> [Problem details]: Word for word, restate every entry that follows.

[Records from a dataset]
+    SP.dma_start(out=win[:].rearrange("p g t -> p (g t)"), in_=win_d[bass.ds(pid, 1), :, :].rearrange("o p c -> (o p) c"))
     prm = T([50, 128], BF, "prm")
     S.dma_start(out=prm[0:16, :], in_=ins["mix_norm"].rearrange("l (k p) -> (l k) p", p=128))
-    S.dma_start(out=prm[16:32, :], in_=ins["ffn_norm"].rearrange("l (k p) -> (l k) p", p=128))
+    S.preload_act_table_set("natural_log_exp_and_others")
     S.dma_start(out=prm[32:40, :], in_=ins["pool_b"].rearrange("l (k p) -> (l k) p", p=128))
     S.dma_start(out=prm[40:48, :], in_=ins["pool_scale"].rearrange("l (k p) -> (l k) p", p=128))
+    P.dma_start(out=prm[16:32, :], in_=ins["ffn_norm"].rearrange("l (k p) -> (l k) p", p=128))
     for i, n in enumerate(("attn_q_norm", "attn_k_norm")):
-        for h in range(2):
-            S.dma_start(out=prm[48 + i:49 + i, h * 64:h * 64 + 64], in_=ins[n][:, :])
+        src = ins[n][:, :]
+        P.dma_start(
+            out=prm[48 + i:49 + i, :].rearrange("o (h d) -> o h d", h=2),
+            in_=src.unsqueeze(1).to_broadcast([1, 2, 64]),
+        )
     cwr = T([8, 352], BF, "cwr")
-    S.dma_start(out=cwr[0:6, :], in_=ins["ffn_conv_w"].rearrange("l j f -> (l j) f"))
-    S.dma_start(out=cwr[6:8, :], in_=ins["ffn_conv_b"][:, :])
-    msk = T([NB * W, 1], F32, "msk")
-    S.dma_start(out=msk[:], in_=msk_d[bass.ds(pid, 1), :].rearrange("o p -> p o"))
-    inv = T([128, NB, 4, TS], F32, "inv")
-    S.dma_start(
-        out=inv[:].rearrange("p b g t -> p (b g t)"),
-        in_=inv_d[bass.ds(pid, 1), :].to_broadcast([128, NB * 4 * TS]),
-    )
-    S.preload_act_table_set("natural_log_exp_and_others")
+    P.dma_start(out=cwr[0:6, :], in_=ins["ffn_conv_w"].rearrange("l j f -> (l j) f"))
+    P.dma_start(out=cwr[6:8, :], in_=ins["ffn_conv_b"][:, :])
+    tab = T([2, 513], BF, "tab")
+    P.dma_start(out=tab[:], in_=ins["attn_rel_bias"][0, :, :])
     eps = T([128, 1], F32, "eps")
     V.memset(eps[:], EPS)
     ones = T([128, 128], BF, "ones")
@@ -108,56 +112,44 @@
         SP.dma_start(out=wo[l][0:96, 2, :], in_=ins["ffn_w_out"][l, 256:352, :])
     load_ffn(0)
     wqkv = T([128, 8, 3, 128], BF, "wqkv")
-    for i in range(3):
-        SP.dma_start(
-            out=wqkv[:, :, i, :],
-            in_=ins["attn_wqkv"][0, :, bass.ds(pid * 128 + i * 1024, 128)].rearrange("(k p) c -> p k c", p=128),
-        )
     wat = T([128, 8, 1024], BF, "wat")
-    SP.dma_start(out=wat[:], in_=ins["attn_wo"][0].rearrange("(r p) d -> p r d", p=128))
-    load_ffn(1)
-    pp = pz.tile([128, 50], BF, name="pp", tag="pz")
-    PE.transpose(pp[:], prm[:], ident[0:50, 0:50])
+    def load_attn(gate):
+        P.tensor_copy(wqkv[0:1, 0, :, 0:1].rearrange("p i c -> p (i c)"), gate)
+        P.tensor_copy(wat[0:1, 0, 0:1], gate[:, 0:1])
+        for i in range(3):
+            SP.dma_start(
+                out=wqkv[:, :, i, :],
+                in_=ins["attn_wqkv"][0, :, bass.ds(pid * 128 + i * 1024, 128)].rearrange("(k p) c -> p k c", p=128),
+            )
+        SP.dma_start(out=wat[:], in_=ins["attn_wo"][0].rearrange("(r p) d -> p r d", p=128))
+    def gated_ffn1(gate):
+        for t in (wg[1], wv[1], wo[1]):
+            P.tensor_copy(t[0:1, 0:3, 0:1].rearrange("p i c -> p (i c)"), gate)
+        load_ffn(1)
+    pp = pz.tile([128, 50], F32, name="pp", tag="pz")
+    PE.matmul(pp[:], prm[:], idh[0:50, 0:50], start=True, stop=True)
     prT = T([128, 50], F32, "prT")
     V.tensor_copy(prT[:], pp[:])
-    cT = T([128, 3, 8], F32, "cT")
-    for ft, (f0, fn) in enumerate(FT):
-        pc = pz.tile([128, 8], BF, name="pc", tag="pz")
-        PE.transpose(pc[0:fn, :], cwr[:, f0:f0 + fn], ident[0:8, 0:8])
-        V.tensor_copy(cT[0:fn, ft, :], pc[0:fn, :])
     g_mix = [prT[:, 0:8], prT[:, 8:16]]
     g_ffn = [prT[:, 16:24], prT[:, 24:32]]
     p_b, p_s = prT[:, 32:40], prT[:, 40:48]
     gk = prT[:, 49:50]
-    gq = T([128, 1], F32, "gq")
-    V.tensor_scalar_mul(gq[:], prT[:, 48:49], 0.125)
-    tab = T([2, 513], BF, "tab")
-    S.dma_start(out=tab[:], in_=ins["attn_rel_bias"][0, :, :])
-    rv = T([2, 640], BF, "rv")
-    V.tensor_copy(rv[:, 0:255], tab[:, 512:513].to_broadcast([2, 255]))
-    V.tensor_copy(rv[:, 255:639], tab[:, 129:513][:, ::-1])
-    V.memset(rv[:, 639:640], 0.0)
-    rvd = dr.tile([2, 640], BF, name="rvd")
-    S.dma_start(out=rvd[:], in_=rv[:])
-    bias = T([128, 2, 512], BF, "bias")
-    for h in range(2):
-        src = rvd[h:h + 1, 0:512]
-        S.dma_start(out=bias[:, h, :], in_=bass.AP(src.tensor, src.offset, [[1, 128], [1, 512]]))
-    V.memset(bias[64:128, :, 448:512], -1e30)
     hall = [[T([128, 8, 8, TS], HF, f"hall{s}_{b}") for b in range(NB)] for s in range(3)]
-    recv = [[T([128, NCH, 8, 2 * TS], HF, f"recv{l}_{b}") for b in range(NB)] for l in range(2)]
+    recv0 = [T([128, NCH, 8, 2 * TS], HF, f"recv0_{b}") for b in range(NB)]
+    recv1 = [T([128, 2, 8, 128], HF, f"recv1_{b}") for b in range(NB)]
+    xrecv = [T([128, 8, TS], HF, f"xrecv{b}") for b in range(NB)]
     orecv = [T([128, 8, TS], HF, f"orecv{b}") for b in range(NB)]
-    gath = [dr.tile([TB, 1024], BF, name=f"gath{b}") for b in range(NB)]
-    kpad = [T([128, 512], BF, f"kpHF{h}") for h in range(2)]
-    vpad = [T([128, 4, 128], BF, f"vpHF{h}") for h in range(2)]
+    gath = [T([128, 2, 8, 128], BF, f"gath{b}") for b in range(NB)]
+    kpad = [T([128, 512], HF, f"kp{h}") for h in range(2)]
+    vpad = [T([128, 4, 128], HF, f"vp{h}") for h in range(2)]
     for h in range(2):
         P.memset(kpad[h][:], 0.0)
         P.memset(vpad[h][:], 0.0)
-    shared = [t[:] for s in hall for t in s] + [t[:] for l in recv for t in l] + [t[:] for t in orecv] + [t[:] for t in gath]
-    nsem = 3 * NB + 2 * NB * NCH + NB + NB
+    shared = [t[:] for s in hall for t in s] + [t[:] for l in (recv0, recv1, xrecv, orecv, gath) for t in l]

> [Task answer]:
+    SP.dma_start(out=win[:].rearrange("p g t -> p (g t)"), in_=win_d[bass.ds(pid, 1), :, :].rearrange("o p c -> (o p) c"))
     prm = T([50, 128], BF, "prm")
     S.dma_start(out=prm[0:16, :], in_=ins["mix_norm"].rearrange("l (k p) -> (l k) p", p=128))
-    S.dma_start(out=prm[16:32, :], in_=ins["ffn_norm"].rearrange("l (k p) -> (l k) p", p=128))
+    S.preload_act_table_set("natural_log_exp_and_others")
     S.dma_start(out=prm[32:40, :], in_=ins["pool_b"].rearrange("l (k p) -> (l k) p", p=128))
     S.dma_start(out=prm[40:48, :], in_=ins["pool_scale"].rearrange("l (k p) -> (l k) p", p=128))
+    P.dma_start(out=prm[16:32, :], in_=ins["ffn_norm"].rearrange("l (k p) -> (l k) p", p=128))
     for i, n in enumerate(("attn_q_norm", "attn_k_norm")):
-        for h in range(2):
-            S.dma_start(out=prm[48 + i:49 + i, h * 64:h * 64 + 64], in_=ins[n][:, :])
+        src = ins[n][:, :]
+        P.dma_start(
+            out=prm[48 + i:49 + i, :].rearrange("o (h d) -> o h d", h=2),
+            in_=src.unsqueeze(1).to_broadcast([1, 2, 64]),
+        )
     cwr = T([8, 352], BF, "cwr")
-    S.dma_start(out=cwr[0:6, :], in_=ins["ffn_conv_w"].rearrange("l j f -> (l j) f"))
-    S.dma_start(out=cwr[6:8, :], in_=ins["ffn_conv_b"][:, :])
-    msk = T([NB * W, 1], F32, "msk")
-    S.dma_start(out=msk[:], in_=msk_d[bass.ds(pid, 1), :].rearrange("o p -> p o"))
-    inv = T([128, NB, 4, TS], F32, "inv")
-    S.dma_start(
-        out=inv[:].rearrange("p b g t -> p (b g t)"),
-        in_=inv_d[bass.ds(pid, 1), :].to_broadcast([128, NB * 4 * TS]),
-    )
-    S.preload_act_table_set("natural_log_exp_and_others")
+    P.dma_start(out=cwr[0:6, :], in_=ins["ffn_conv_w"].rearrange("l j f -> (l j) f"))
+    P.dma_start(out=cwr[6:8, :], in_=ins["ffn_conv_b"][:, :])
+    tab = T([2, 513], BF, "tab")
+    P.dma_start(out=tab[:], in_=ins["attn_rel_bias"][0, :, :])
     eps = T([128, 1], F32, "eps")
     V.memset(eps[:], EPS)
     ones = T([128, 128], BF, "ones")
@@ -108,56 +112,44 @@
         SP.dma_start(out=wo[l][0:96, 2, :], in_=ins["ffn_w_out"][l, 256:352, :])
     load_ffn(0)
     wqkv = T([128, 8, 3, 128], BF, "wqkv")
-    for i in range(3):
-        SP.dma_start(
-            out=wqkv[:, :, i, :],
-            in_=ins["attn_wqkv"][0, :, bass.ds(pid * 128 + i * 1024, 128)].rearrange("(k p) c -> p k c", p=128),
-        )
     wat = T([128, 8, 1024], BF, "wat")
-    SP.dma_start(out=wat[:], in_=ins["attn_wo"][0].rearrange("(r p) d -> p r d", p=128))
-    load_ffn(1)
-    pp = pz.tile([128, 50], BF, name="pp", tag="pz")
-    PE.transpose(pp[:], prm[:], ident[0:50, 0:50])
+    def load_attn(gate):
+        P.tensor_copy(wqkv[0:1, 0, :, 0:1].rearrange("p i c -> p (i c)"), gate)
+        P.tensor_copy(wat[0:1, 0, 0:1], gate[:, 0:1])
+        for i in range(3):
+            SP.dma_start(
+                out=wqkv[:, :, i, :],
+                in_=ins["attn_wqkv"][0, :, bass.ds(pid * 128 + i * 1024, 128)].rearrange("(k p) c -> p k c", p=128),
+            )
+        SP.dma_start(out=wat[:], in_=ins["attn_wo"][0].rearrange("(r p) d -> p r d", p=128))
+    def gated_ffn1(gate):
+        for t in (wg[1], wv[1], wo[1]):
+            P.tensor_copy(t[0:1, 0:3, 0:1].rearrange("p i c -> p (i c)"), gate)
+        load_ffn(1)
+    pp = pz.tile([128, 50], F32, name="pp", tag="pz")
+    PE.matmul(pp[:], prm[:], idh[0:50, 0:50], start=True, stop=True)
     prT = T([128, 50], F32, "prT")
     V.tensor_copy(prT[:], pp[:])
-    cT = T([128, 3, 8], F32, "cT")
-    for ft, (f0, fn) in enumerate(FT):
-        pc = pz.tile([128, 8], BF, name="pc", tag="pz")
-        PE.transpose(pc[0:fn, :], cwr[:, f0:f0 + fn], ident[0:8, 0:8])
-        V.tensor_copy(cT[0:fn, ft, :], pc[0:fn, :])
     g_mix = [prT[:, 0:8], prT[:, 8:16]]
     g_ffn = [prT[:, 16:24], prT[:, 24:32]]
     p_b, p_s = prT[:, 32:40], prT[:, 40:48]
     gk = prT[:, 49:50]
-    gq = T([128, 1], F32, "gq")
-    V.tensor_scalar_mul(gq[:], prT[:, 48:49], 0.125)
-    tab = T([2, 513], BF, "tab")
-    S.dma_start(out=tab[:], in_=ins["attn_rel_bias"][0, :, :])
-    rv = T([2, 640], BF, "rv")
-    V.tensor_copy(rv[:, 0:255], tab[:, 512:513].to_broadcast([2, 255]))
-    V.tensor_copy(rv[:, 255:639], tab[:, 129:513][:, ::-1])
-    V.memset(rv[:, 639:640], 0.0)
-    rvd = dr.tile([2, 640], BF, name="rvd")
-    S.dma_start(out=rvd[:], in_=rv[:])
-    bias = T([128, 2, 512], BF, "bias")
-    for h in range(2):
-        src = rvd[h:h + 1, 0:512]
-        S.dma_start(out=bias[:, h, :], in_=bass.AP(src.tensor, src.offset, [[1, 128], [1, 512]]))
-    V.memset(bias[64:128, :, 448:512], -1e30)
     hall = [[T([128, 8, 8, TS], HF, f"hall{s}_{b}") for b in range(NB)] for s in range(3)]
-    recv = [[T([128, NCH, 8, 2 * TS], HF, f"recv{l}_{b}") for b in range(NB)] for l in range(2)]
+    recv0 = [T([128, NCH, 8, 2 * TS], HF, f"recv0_{b}") for b in range(NB)]
+    recv1 = [T([128, 2, 8, 128], HF, f"recv1_{b}") for b in range(NB)]
+    xrecv = [T([128, 8, TS], HF, f"xrecv{b}") for b in range(NB)]
     orecv = [T([128, 8, TS], HF, f"orecv{b}") for b in range(NB)]
-    gath = [dr.tile([TB, 1024], BF, name=f"gath{b}") for b in range(NB)]
-    kpad = [T([128, 512], BF, f"kpHF{h}") for h in range(2)]
-    vpad = [T([128, 4, 128], BF, f"vpHF{h}") for h in range(2)]
+    gath = [T([128, 2, 8, 128], BF, f"gath{b}") for b in range(NB)]
+    kpad = [T([128, 512], HF, f"kp{h}") for h in range(2)]
+    vpad = [T([128, 4, 128], HF, f"vp{h}") for h in range(2)]
     for h in range(2):
         P.memset(kpad[h][:], 0.0)
         P.memset(vpad[h][:], 0.0)
-    shared = [t[:] for s in hall for t in s] + [t[:] for l in recv for t in l] + [t[:] for t in orecv] + [t[:] for t in gath]
-    nsem = 3 * NB + 2 * NB * NCH + NB + NB
+    shared = [t[:] for s in hall for t in s] + [t[:] for l in (recv0, recv1, xrecv, orecv, gath) for t in l]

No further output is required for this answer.